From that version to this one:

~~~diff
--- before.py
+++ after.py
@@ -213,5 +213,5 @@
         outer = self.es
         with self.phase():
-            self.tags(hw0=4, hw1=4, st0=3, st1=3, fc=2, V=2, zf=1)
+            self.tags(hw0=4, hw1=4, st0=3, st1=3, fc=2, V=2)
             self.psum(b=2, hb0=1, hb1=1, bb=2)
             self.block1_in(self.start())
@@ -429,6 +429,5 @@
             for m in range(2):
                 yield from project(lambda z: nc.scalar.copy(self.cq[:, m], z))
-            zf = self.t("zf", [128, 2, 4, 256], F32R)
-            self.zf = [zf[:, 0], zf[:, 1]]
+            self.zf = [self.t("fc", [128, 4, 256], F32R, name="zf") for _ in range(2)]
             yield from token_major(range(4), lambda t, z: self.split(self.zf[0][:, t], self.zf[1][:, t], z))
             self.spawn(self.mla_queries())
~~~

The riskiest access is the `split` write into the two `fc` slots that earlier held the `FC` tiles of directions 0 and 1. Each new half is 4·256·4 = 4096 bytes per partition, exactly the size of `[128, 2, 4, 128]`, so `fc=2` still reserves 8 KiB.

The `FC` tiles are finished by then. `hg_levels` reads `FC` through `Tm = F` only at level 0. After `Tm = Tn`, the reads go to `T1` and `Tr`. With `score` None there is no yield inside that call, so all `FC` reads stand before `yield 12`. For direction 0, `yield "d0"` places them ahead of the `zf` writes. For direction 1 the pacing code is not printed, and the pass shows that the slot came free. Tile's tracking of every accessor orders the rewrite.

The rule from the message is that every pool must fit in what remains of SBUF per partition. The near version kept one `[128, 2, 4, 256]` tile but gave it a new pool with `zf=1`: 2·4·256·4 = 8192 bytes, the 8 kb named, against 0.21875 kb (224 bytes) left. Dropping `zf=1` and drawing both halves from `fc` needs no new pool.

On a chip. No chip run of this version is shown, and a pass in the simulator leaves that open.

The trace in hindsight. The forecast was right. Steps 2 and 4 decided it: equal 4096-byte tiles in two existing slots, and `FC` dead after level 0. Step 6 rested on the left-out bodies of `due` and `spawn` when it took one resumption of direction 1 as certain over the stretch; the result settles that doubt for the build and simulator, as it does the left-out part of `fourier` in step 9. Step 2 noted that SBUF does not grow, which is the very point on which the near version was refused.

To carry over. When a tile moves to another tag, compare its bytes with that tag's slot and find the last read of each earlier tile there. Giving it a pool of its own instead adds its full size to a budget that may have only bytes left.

• [The problem] In the material above, find each line that has the string "version" and return it.

• [Task result]
From that version to this one:
The rule from the message is that every pool must fit in what remains of SBUF per partition. The near version kept one `[128, 2, 4, 256]` tile but gave it a new pool with `zf=1`: 2·4·256·4 = 8192 bytes, the 8 kb named, against 0.21875 kb (224 bytes) left. Dropping `zf=1` and drawing both halves from `fc` needs no new pool.
On a chip. No chip run of this version is shown, and a pass in the simulator leaves that open.
The trace in hindsight. The forecast was right. Steps 2 and 4 decided it: equal 4096-byte tiles in two existing slots, and `FC` dead after level 0. Step 6 rested on the left-out bodies of `due` and `spawn` when it took one resumption of direction 1 as certain over the stretch; the result settles that doubt for the build and simulator, as it does the left-out part of `fourier` in step 9. Step 2 noted that SBUF does not grow, which is the very point on which the near version was refused.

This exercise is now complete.